## RECORDED DATA

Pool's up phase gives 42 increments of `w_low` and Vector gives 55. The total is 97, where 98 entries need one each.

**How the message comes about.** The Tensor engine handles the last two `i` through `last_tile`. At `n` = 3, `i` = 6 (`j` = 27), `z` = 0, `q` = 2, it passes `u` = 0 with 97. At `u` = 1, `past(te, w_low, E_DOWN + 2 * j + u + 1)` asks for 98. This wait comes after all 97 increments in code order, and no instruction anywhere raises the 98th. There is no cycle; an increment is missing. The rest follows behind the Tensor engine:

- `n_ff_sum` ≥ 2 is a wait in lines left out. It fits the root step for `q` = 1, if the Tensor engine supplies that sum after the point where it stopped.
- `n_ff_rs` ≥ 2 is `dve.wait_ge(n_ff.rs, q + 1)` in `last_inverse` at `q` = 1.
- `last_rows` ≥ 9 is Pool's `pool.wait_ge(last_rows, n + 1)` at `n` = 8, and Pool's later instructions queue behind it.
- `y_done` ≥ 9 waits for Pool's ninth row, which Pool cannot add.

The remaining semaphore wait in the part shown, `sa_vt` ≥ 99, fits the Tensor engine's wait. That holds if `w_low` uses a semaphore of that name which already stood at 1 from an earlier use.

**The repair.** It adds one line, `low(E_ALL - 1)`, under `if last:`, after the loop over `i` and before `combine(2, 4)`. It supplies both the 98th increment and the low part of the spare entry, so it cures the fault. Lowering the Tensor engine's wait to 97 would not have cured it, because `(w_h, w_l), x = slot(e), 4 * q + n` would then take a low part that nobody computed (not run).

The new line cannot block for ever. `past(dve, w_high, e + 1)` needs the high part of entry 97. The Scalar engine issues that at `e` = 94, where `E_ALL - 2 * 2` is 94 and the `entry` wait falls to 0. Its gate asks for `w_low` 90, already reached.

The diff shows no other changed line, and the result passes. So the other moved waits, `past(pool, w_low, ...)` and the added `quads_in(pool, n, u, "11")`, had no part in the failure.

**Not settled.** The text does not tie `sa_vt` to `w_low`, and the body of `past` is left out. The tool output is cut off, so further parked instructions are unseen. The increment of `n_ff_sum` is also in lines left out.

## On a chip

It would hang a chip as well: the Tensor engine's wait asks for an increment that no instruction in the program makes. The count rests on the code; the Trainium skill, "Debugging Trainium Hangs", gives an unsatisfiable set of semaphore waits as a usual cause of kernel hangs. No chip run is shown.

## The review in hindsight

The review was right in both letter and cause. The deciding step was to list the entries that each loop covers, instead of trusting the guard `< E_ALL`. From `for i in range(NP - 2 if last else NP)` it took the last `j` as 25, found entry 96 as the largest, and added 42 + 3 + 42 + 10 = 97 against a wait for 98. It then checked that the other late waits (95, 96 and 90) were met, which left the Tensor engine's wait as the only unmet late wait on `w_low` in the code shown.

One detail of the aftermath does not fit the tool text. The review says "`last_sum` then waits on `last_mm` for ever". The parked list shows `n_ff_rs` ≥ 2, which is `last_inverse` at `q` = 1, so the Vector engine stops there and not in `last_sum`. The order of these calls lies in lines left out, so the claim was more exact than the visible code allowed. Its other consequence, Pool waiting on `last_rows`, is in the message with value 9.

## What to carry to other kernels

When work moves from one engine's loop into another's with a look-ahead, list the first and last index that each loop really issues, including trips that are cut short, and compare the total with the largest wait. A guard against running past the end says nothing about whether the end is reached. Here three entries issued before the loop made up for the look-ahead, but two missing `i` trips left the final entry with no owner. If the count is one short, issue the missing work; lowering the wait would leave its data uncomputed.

## TASK OBJECTIVE
Within the lines above, find those holding the word "fits" and copy them.

## SOLVED PROBLEM
- `n_ff_sum` ≥ 2 is a wait in lines left out. It fits the root step for `q` = 1, if the Tensor engine supplies that sum after the point where it stopped.
The remaining semaphore wait in the part shown, `sa_vt` ≥ 99, fits the Tensor engine's wait. That holds if `w_low` uses a semaphore of that name which already stood at 1 from an earlier use.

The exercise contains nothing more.